:: What needs to be done ::
Look over the lines below. Report each one that includes the string "takes".

:: Source material ::
-----
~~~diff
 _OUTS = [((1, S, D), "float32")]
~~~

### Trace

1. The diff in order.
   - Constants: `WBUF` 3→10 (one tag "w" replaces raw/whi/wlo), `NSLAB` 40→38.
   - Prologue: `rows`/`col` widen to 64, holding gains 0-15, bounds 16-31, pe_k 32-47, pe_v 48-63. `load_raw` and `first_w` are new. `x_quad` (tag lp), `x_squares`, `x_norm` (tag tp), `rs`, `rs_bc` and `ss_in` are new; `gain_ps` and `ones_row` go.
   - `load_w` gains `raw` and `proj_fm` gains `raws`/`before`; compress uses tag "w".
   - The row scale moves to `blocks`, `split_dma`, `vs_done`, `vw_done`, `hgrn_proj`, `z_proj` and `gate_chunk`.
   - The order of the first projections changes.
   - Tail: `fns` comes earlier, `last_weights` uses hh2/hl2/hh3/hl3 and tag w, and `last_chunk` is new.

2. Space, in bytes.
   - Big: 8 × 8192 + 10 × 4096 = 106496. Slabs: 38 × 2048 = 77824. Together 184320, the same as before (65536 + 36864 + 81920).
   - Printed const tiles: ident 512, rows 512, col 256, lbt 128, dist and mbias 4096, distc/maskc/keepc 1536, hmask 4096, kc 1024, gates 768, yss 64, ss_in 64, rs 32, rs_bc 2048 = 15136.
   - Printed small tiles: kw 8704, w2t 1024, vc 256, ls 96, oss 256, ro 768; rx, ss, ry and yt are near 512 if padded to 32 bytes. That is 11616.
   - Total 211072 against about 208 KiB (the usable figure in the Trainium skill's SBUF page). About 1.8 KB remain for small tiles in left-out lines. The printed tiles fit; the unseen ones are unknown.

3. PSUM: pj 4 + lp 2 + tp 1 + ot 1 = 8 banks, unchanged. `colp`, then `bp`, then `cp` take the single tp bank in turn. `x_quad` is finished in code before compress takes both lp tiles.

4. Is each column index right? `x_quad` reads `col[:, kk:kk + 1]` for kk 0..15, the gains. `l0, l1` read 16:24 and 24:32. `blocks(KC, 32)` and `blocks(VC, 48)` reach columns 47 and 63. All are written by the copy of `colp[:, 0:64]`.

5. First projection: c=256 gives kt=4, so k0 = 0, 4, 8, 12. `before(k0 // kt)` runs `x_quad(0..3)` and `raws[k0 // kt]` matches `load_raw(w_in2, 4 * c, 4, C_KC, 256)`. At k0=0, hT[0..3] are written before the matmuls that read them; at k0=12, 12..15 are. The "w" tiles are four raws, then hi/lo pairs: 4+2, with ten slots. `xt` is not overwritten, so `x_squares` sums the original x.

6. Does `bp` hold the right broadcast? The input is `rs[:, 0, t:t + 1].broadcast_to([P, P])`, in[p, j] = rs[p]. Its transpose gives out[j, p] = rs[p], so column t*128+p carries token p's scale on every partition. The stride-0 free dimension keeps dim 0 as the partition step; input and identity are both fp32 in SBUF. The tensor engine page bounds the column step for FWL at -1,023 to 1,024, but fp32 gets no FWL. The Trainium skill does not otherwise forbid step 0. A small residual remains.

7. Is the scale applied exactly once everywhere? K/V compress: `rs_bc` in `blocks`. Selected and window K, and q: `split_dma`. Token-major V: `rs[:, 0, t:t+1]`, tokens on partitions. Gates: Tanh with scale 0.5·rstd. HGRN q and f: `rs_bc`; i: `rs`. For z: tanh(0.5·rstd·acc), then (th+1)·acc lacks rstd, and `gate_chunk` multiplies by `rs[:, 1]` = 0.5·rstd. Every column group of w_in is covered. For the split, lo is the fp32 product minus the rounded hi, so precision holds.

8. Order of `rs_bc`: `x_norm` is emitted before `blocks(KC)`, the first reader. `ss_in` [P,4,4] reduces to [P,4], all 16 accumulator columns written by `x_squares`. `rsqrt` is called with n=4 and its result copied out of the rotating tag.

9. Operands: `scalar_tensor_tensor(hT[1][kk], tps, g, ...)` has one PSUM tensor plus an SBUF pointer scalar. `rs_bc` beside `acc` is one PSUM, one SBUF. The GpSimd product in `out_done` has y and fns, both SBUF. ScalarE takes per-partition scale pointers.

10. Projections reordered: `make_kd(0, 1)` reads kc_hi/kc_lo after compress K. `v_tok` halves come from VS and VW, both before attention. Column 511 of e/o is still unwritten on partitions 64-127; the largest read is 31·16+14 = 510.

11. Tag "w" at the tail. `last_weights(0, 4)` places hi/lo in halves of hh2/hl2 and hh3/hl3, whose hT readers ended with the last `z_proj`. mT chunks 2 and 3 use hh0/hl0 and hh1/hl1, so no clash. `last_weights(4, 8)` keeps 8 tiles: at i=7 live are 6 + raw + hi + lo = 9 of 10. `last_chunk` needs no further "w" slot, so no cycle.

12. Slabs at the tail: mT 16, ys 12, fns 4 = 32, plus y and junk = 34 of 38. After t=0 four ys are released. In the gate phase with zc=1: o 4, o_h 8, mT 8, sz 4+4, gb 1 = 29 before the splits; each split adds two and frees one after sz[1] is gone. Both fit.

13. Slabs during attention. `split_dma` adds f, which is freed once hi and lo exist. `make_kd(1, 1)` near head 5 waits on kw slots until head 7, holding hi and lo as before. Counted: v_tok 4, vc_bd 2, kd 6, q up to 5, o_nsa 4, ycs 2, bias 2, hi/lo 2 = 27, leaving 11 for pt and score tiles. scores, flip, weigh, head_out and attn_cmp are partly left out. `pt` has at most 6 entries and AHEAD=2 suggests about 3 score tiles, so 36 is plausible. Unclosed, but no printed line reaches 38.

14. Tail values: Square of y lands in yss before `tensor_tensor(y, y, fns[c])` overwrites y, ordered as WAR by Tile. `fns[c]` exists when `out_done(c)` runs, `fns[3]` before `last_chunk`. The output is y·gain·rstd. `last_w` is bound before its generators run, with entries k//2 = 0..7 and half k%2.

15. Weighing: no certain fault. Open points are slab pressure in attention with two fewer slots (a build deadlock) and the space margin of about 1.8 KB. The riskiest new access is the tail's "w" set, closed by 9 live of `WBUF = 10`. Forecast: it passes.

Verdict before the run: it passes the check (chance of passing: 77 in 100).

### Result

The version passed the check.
-----
:: Exercise response ::
3. PSUM: pj 4 + lp 2 + tp 1 + ot 1 = 8 banks, unchanged. `colp`, then `bp`, then `cp` take the single tp bank in turn. `x_quad` is finished in code before compress takes both lp tiles.
9. Operands: `scalar_tensor_tensor(hT[1][kk], tps, g, ...)` has one PSUM tensor plus an SBUF pointer scalar. `rs_bc` beside `acc` is one PSUM, one SBUF. The GpSimd product in `out_done` has y and fns, both SBUF. ScalarE takes per-partition scale pointers.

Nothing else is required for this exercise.